§ **Exercise inputs**:
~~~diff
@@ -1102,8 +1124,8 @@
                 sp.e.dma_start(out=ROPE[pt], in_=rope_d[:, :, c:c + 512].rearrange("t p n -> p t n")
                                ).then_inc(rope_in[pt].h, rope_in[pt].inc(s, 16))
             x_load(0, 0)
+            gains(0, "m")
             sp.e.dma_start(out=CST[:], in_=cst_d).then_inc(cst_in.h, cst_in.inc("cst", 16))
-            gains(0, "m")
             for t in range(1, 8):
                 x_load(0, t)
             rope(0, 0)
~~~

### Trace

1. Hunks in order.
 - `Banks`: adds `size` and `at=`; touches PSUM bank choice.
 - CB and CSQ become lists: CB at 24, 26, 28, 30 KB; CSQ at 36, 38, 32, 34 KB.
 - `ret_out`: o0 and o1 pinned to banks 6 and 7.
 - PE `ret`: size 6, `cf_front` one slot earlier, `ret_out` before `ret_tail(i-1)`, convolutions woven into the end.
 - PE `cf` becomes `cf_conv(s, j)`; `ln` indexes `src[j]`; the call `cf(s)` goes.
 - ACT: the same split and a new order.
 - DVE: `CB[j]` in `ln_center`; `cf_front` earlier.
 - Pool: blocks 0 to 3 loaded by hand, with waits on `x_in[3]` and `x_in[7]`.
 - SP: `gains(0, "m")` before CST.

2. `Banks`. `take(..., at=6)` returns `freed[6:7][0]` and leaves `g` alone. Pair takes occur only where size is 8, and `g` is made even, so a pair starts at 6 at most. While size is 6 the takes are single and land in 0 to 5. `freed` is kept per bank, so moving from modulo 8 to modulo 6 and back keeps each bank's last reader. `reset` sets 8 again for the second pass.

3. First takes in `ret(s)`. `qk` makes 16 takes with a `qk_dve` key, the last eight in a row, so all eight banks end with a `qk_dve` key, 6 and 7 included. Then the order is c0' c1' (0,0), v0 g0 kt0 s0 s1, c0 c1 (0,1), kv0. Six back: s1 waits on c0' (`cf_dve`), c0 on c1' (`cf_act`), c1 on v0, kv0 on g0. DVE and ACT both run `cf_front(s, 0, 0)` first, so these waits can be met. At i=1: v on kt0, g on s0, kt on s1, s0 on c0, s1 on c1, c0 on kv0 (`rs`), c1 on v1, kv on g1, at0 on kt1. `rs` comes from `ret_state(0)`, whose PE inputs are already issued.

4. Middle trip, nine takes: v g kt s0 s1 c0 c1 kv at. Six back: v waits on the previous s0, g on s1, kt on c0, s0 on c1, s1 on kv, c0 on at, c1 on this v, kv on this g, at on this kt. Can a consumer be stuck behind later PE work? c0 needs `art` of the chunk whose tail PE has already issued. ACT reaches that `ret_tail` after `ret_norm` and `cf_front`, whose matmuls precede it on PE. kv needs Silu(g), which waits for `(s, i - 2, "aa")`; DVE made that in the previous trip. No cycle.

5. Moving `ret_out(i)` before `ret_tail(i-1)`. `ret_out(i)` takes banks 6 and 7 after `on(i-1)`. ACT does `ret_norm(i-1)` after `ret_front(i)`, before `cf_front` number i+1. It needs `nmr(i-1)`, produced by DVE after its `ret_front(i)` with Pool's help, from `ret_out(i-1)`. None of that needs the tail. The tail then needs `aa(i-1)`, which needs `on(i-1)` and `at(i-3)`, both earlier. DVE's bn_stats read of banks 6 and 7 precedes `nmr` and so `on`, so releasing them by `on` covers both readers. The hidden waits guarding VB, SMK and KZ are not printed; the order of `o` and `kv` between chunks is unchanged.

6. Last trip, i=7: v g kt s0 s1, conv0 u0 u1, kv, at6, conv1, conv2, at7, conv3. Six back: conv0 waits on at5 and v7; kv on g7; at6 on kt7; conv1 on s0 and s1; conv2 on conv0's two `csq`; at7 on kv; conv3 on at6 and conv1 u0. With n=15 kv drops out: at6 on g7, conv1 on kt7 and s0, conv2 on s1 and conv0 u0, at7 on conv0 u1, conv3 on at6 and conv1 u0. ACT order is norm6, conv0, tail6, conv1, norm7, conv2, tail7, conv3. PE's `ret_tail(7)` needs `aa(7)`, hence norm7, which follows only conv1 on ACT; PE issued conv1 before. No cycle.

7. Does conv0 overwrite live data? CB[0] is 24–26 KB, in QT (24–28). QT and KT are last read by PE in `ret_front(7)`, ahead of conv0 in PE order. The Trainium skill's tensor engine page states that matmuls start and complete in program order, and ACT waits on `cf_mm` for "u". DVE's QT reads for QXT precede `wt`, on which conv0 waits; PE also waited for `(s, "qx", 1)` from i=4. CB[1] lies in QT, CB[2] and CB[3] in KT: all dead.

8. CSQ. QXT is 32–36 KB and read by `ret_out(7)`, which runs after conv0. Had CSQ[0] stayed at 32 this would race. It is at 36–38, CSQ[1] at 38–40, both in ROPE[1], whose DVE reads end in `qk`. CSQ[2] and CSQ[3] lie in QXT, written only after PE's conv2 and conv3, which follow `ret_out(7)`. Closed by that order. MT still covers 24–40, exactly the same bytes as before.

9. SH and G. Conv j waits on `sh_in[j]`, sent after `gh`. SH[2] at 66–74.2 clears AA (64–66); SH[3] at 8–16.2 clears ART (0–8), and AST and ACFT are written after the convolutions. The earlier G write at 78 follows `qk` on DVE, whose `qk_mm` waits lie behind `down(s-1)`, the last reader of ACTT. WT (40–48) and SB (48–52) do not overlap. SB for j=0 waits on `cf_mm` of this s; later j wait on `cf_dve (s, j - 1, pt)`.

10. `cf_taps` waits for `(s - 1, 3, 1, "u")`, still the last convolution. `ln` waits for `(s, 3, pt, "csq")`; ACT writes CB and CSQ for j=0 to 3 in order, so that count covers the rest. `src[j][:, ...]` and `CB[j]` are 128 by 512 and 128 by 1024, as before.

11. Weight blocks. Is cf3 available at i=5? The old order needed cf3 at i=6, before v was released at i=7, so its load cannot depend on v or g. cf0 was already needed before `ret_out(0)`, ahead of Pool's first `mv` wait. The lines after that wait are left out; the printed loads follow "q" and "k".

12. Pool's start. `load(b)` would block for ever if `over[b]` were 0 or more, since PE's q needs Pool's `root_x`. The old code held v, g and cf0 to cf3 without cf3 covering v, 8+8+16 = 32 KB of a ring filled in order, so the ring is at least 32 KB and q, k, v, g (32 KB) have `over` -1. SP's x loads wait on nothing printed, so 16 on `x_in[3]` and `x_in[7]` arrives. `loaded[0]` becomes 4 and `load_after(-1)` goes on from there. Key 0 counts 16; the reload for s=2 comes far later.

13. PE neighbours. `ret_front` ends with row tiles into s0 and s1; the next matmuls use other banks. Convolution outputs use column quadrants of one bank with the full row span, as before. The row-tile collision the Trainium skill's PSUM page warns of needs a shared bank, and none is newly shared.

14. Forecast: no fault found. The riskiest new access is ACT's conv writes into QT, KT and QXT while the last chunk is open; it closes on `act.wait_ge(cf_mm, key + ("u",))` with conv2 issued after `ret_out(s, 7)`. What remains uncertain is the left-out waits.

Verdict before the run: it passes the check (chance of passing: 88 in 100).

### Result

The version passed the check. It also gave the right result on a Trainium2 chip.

§ **Task directions**: Using the listing above, work out how many lines contain the string "same" and return only that number.

§ **Answer for the task**: 2